Stored items from a collection
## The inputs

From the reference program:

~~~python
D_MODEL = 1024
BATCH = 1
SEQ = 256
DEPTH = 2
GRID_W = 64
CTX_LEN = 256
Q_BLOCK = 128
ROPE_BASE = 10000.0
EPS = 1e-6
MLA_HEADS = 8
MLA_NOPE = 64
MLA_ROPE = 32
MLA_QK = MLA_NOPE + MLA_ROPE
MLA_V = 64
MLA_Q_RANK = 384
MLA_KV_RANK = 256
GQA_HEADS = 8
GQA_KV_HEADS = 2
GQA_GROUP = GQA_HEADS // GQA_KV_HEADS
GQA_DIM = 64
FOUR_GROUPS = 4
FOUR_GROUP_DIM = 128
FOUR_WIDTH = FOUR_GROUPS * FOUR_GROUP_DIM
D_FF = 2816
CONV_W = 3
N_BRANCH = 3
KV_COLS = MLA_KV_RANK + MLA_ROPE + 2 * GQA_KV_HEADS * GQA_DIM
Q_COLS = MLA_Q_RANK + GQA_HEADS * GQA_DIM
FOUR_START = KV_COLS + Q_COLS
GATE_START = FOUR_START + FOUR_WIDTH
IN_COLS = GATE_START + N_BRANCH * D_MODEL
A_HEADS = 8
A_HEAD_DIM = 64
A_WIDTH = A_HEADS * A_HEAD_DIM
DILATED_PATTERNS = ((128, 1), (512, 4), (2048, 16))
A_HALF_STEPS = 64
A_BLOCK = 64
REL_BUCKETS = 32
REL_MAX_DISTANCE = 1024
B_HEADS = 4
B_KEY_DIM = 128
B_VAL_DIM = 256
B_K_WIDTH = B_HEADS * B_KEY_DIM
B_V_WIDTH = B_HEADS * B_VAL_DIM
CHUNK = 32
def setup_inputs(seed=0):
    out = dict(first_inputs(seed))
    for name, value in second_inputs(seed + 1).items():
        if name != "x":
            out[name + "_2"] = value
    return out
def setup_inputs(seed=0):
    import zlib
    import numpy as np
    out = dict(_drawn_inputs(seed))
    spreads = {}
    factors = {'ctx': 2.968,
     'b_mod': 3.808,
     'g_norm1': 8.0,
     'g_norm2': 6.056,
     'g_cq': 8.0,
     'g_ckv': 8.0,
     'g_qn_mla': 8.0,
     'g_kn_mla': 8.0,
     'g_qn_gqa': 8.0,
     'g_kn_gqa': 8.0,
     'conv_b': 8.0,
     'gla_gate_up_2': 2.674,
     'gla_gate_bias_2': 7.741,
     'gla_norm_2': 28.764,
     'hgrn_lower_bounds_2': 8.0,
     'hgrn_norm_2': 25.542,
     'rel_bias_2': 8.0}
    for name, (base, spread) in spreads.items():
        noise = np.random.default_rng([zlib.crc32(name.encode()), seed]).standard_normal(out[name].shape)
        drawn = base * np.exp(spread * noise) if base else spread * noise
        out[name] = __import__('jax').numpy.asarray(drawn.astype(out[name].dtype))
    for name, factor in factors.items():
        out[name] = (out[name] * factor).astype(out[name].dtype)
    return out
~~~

> _Work instruction_
Every one of the entries must be printed exactly.

> _Exercise output_
## The inputs

From the reference program:

~~~python
D_MODEL = 1024
BATCH = 1
SEQ = 256
DEPTH = 2
GRID_W = 64
CTX_LEN = 256
Q_BLOCK = 128
ROPE_BASE = 10000.0
EPS = 1e-6
MLA_HEADS = 8
MLA_NOPE = 64
MLA_ROPE = 32
MLA_QK = MLA_NOPE + MLA_ROPE
MLA_V = 64
MLA_Q_RANK = 384
MLA_KV_RANK = 256
GQA_HEADS = 8
GQA_KV_HEADS = 2
GQA_GROUP = GQA_HEADS // GQA_KV_HEADS
GQA_DIM = 64
FOUR_GROUPS = 4
FOUR_GROUP_DIM = 128
FOUR_WIDTH = FOUR_GROUPS * FOUR_GROUP_DIM
D_FF = 2816
CONV_W = 3
N_BRANCH = 3
KV_COLS = MLA_KV_RANK + MLA_ROPE + 2 * GQA_KV_HEADS * GQA_DIM
Q_COLS = MLA_Q_RANK + GQA_HEADS * GQA_DIM
FOUR_START = KV_COLS + Q_COLS
GATE_START = FOUR_START + FOUR_WIDTH
IN_COLS = GATE_START + N_BRANCH * D_MODEL
A_HEADS = 8
A_HEAD_DIM = 64
A_WIDTH = A_HEADS * A_HEAD_DIM
DILATED_PATTERNS = ((128, 1), (512, 4), (2048, 16))
A_HALF_STEPS = 64
A_BLOCK = 64
REL_BUCKETS = 32
REL_MAX_DISTANCE = 1024
B_HEADS = 4
B_KEY_DIM = 128
B_VAL_DIM = 256
B_K_WIDTH = B_HEADS * B_KEY_DIM
B_V_WIDTH = B_HEADS * B_VAL_DIM
CHUNK = 32
def setup_inputs(seed=0):
    out = dict(first_inputs(seed))
    for name, value in second_inputs(seed + 1).items():
        if name != "x":
            out[name + "_2"] = value
    return out
def setup_inputs(seed=0):
    import zlib
    import numpy as np
    out = dict(_drawn_inputs(seed))
    spreads = {}
    factors = {'ctx': 2.968,
     'b_mod': 3.808,
     'g_norm1': 8.0,
     'g_norm2': 6.056,
     'g_cq': 8.0,
     'g_ckv': 8.0,
     'g_qn_mla': 8.0,
     'g_kn_mla': 8.0,
     'g_qn_gqa': 8.0,
     'g_kn_gqa': 8.0,
     'conv_b': 8.0,
     'gla_gate_up_2': 2.674,
     'gla_gate_bias_2': 7.741,
     'gla_norm_2': 28.764,
     'hgrn_lower_bounds_2': 8.0,
     'hgrn_norm_2': 25.542,
     'rel_bias_2': 8.0}
    for name, (base, spread) in spreads.items():
        noise = np.random.default_rng([zlib.crc32(name.encode()), seed]).standard_normal(out[name].shape)
        drawn = base * np.exp(spread * noise) if base else spread * noise
        out[name] = __import__('jax').numpy.asarray(drawn.astype(out[name].dtype))
    for name, factor in factors.items():
        out[name] = (out[name] * factor).astype(out[name].dtype)
    return out
~~~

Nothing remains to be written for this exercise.